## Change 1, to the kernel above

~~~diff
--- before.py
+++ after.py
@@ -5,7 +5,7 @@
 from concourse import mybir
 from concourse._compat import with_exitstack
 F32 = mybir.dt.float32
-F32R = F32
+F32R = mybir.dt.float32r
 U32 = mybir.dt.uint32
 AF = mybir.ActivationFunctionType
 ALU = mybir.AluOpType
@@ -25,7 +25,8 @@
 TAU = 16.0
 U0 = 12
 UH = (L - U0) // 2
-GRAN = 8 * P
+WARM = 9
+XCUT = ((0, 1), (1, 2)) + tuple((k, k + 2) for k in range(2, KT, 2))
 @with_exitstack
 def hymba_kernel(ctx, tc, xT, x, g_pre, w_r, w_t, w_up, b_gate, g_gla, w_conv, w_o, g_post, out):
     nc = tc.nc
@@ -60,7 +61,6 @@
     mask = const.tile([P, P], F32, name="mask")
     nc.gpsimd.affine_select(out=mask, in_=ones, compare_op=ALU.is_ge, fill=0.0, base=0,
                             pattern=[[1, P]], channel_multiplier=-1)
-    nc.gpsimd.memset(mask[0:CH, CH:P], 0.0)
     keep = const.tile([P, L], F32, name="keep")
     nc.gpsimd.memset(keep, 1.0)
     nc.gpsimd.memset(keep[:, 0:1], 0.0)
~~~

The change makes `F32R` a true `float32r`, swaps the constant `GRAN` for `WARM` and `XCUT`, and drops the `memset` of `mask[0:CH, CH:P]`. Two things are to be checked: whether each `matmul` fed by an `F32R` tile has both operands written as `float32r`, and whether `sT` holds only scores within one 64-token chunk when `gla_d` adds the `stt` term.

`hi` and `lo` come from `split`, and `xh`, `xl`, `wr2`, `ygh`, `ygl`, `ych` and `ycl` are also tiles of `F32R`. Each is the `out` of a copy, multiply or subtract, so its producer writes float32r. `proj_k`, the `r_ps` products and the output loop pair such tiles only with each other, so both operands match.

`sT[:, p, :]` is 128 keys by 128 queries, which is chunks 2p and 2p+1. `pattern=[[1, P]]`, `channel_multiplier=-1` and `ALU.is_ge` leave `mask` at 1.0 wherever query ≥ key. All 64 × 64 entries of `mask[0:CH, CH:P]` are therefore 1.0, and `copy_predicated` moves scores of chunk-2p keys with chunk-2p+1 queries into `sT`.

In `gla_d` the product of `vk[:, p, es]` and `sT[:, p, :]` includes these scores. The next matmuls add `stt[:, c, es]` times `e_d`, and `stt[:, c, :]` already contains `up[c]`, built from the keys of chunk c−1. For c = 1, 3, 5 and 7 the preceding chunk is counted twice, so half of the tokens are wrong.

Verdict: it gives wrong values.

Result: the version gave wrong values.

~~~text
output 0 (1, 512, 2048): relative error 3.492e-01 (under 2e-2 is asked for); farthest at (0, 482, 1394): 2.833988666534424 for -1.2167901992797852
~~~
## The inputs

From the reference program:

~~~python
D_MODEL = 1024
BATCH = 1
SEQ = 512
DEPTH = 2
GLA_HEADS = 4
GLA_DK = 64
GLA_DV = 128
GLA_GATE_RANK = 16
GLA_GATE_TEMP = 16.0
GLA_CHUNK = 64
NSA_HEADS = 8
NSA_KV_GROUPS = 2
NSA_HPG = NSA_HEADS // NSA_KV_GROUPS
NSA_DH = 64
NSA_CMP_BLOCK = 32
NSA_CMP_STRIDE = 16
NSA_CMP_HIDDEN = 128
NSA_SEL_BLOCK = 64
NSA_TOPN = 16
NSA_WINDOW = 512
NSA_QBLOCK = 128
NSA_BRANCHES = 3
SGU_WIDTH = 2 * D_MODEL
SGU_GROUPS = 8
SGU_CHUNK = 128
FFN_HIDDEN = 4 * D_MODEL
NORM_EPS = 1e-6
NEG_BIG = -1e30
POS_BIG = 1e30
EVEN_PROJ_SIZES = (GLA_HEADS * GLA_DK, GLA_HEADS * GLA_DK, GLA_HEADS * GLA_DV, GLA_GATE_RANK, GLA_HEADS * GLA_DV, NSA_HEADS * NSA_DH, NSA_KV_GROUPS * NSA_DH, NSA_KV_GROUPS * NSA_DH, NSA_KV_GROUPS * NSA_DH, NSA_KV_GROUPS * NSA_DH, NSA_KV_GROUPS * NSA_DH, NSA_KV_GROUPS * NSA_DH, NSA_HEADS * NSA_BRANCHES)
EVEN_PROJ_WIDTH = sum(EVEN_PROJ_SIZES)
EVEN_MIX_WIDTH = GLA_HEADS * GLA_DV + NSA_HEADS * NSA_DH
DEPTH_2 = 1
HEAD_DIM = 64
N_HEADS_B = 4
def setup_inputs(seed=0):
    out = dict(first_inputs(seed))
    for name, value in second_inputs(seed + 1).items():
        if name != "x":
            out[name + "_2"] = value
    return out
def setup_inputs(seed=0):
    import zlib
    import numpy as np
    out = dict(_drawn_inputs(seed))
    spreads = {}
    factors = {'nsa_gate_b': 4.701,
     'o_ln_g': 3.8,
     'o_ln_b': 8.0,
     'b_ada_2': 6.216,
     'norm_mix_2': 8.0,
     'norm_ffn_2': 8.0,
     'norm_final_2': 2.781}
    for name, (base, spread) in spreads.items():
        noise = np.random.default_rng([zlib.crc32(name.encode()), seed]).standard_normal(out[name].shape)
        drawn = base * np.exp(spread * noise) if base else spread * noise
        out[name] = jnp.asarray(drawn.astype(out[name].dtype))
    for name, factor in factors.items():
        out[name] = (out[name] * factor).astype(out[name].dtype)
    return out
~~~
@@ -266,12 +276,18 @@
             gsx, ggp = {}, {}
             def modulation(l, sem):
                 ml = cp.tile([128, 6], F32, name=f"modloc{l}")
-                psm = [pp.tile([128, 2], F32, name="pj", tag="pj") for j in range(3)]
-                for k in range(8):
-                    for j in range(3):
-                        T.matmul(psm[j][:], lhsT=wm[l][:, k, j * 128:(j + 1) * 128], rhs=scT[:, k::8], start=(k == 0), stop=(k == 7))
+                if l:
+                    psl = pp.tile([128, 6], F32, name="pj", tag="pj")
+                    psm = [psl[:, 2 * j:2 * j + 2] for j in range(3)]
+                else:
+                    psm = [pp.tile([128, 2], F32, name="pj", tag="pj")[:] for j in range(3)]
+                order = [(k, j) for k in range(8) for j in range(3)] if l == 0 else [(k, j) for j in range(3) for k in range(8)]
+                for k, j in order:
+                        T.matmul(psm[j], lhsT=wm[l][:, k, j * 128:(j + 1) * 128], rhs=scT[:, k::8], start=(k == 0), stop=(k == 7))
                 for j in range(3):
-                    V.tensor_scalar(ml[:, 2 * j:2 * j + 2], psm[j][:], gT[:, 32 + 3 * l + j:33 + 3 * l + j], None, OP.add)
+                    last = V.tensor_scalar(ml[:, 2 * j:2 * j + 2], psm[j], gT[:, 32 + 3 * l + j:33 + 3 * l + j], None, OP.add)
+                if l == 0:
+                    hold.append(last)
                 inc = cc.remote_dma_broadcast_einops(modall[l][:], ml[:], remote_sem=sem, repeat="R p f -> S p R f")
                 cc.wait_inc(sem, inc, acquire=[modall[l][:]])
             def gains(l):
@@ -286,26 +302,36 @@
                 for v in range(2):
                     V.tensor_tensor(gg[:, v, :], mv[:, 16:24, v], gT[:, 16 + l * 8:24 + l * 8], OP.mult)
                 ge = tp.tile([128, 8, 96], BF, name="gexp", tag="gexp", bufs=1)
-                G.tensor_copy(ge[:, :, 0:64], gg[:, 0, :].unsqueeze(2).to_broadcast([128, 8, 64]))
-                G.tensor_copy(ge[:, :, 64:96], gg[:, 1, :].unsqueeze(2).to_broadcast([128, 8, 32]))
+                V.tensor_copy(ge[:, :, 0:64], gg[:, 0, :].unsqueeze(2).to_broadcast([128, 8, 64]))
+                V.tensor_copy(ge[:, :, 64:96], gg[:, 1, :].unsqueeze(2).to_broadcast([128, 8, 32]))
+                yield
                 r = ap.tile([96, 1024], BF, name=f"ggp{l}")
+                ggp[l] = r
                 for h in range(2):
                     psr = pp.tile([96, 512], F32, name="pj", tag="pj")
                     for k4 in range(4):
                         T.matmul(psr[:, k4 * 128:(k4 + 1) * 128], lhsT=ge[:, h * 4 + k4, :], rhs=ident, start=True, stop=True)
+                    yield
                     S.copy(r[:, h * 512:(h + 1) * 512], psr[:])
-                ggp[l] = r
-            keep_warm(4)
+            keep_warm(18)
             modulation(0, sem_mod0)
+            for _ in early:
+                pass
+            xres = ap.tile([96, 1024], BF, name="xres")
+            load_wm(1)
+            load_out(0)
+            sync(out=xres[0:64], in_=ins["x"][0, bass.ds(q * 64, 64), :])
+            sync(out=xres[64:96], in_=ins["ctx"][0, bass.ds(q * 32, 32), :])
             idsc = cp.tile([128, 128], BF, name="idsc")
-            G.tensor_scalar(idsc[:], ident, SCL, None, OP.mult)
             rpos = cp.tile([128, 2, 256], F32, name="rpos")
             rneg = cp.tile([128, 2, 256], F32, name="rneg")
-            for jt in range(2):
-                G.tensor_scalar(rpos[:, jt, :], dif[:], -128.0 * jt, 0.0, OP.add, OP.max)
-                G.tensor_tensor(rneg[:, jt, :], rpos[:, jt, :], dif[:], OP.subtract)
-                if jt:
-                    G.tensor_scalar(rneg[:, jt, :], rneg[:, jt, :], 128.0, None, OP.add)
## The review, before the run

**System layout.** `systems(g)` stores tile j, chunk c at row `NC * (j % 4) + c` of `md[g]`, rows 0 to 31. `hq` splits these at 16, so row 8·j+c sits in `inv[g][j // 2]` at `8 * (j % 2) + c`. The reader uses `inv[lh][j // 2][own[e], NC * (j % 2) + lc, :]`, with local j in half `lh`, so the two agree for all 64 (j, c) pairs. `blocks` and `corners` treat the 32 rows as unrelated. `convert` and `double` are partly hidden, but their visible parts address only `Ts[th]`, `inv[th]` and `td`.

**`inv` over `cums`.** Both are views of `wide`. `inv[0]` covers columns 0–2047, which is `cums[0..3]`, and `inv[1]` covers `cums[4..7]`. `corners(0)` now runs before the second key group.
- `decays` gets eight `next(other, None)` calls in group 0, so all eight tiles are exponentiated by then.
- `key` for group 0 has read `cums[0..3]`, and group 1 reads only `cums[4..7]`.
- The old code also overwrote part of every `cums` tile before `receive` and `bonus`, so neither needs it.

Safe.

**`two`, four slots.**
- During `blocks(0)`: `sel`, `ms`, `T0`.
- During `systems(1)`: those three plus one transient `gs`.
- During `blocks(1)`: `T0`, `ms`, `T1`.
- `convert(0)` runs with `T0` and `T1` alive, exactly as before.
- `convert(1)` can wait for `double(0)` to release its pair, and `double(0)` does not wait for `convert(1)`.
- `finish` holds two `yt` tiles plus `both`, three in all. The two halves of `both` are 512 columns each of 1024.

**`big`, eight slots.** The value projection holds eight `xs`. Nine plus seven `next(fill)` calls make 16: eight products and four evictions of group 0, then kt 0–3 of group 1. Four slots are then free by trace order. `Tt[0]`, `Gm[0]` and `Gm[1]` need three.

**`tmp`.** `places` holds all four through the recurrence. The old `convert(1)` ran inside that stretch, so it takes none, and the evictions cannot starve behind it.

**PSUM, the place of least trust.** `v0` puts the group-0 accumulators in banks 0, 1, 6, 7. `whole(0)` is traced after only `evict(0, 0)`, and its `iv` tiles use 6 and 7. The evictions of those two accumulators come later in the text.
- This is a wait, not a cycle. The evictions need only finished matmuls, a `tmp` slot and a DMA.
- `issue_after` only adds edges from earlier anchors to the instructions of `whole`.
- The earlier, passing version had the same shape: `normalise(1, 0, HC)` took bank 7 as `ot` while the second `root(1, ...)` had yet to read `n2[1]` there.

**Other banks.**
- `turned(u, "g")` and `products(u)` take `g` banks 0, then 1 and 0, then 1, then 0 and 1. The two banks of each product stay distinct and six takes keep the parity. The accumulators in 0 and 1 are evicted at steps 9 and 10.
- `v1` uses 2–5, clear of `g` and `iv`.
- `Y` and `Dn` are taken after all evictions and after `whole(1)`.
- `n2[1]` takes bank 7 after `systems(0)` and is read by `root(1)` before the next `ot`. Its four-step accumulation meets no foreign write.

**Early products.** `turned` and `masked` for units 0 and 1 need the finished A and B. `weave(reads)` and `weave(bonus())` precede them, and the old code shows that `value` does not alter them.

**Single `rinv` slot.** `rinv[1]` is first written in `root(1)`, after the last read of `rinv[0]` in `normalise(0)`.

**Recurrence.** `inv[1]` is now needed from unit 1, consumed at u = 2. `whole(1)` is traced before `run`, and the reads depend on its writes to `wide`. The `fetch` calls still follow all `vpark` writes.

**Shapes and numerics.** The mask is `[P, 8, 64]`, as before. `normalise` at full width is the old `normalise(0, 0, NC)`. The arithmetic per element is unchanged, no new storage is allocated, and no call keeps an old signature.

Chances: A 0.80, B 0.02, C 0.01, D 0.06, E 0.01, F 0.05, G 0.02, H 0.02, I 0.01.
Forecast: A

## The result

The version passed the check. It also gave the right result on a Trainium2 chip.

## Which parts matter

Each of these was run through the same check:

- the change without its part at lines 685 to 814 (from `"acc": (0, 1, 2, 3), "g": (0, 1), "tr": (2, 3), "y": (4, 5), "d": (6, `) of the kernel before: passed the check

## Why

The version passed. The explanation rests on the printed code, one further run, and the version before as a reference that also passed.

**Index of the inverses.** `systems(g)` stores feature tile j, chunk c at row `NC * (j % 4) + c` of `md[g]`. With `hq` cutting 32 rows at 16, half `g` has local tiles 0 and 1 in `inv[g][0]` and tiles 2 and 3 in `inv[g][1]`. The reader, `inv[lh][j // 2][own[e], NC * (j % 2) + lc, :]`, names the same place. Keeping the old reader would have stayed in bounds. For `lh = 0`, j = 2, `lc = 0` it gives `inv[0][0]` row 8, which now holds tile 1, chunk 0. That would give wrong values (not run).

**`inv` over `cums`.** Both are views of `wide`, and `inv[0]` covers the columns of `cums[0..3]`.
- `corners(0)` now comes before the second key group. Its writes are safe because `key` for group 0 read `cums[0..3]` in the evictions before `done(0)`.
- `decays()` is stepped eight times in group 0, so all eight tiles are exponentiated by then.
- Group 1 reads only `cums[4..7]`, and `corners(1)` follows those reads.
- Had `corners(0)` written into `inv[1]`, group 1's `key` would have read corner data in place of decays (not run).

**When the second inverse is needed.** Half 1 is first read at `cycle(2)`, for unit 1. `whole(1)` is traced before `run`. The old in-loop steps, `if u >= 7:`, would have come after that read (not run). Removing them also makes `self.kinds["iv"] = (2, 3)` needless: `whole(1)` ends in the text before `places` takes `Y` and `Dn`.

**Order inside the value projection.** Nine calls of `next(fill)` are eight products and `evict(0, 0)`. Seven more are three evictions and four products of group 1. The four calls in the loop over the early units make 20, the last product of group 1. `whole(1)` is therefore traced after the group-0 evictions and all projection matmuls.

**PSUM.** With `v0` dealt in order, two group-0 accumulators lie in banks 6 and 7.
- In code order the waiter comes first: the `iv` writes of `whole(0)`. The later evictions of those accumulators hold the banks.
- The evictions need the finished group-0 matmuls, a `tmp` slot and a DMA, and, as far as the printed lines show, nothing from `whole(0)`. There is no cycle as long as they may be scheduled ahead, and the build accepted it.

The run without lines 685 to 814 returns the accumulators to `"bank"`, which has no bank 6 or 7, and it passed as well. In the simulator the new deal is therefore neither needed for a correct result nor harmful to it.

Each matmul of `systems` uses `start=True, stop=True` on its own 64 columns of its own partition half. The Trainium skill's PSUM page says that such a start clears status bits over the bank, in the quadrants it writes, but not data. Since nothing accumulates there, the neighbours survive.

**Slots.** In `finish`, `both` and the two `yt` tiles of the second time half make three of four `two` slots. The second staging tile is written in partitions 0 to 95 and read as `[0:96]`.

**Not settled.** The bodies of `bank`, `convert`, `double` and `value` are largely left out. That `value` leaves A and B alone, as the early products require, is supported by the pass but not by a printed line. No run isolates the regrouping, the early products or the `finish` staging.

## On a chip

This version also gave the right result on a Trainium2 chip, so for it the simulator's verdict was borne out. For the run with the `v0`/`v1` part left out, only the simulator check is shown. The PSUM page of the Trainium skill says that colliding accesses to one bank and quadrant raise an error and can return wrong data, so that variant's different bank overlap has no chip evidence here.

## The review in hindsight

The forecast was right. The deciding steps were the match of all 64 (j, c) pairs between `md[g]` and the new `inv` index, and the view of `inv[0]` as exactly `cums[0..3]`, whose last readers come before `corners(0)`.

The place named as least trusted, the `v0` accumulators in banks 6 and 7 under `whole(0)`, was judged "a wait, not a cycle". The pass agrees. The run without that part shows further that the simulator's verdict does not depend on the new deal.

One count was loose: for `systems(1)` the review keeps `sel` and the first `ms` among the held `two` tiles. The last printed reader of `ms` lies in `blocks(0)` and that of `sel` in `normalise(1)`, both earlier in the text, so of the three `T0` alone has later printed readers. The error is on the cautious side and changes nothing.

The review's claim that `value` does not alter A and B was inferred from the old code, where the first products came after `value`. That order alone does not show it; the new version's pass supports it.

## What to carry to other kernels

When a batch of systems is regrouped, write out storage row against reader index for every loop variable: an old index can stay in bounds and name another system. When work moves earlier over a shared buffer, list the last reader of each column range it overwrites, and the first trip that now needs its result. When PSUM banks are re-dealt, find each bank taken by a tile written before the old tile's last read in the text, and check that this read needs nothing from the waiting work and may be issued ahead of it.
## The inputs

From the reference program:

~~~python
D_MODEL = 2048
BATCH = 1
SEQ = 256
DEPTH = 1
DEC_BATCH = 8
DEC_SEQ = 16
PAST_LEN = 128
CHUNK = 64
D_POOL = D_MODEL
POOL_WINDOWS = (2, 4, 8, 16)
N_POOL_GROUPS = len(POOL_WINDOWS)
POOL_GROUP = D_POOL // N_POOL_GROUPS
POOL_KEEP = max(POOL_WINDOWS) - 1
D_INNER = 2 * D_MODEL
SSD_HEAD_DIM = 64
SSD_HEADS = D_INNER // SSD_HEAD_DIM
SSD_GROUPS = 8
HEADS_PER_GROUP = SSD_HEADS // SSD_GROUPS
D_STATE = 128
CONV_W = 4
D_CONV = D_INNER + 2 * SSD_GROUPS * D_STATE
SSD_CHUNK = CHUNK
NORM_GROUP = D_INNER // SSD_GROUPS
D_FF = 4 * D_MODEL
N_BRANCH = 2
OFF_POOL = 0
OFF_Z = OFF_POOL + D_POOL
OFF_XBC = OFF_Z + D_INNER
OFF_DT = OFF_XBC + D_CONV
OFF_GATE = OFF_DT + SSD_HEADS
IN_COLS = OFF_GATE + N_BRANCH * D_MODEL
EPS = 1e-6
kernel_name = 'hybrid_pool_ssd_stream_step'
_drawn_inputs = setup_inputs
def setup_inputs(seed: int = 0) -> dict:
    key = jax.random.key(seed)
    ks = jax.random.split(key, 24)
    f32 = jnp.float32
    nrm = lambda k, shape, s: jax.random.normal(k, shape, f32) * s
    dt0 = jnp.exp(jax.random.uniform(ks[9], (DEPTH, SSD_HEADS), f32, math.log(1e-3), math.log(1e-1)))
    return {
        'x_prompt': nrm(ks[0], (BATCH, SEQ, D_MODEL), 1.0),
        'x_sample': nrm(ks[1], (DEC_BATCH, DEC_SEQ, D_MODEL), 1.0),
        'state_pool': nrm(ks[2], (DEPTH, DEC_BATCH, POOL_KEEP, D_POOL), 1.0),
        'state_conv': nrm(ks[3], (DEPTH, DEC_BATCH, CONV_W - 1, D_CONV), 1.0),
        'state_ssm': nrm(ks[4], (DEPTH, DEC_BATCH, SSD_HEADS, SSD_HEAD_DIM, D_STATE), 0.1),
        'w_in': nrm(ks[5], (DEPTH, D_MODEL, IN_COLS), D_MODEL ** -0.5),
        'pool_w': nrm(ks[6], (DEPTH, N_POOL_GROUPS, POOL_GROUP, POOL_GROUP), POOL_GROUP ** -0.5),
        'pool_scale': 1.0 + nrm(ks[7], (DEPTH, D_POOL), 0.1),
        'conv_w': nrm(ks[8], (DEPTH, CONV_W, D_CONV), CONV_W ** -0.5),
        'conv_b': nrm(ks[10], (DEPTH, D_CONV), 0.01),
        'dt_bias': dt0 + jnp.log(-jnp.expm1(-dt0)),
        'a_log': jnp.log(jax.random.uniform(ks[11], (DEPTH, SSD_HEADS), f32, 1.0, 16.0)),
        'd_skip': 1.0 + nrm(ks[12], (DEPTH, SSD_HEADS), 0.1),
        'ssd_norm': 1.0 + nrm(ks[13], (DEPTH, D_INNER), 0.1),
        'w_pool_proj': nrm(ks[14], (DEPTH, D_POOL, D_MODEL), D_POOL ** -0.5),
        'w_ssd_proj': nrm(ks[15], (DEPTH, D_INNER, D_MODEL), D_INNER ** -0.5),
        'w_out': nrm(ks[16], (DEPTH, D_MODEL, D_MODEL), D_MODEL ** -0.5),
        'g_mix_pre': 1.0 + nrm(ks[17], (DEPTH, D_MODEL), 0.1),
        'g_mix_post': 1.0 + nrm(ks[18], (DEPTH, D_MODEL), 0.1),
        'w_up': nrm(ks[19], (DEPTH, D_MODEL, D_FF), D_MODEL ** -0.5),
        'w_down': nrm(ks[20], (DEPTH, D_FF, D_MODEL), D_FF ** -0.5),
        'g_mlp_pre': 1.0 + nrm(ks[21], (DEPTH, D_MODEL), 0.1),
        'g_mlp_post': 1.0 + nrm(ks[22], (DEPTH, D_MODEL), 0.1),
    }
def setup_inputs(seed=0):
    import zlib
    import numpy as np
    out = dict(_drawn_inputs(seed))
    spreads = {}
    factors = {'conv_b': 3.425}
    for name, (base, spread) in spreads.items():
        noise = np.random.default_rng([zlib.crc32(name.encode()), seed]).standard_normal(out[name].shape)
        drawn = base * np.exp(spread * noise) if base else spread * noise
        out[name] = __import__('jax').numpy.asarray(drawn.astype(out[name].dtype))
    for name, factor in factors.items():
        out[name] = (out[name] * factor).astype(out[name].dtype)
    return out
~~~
********
• _YOUR GOAL_
Repeat exactly the lines from the first line of the records above through the line containing "UH = (L - U0) // 2", both included, and nothing else.

• _PROBLEM SOLUTION_
## Change 1, to the kernel above

~~~diff
--- before.py
+++ after.py
@@ -5,7 +5,7 @@
 from concourse import mybir
 from concourse._compat import with_exitstack
 F32 = mybir.dt.float32
-F32R = F32
+F32R = mybir.dt.float32r
 U32 = mybir.dt.uint32
 AF = mybir.ActivationFunctionType
 ALU = mybir.AluOpType
@@ -25,7 +25,8 @@
 TAU = 16.0
 U0 = 12
 UH = (L - U0) // 2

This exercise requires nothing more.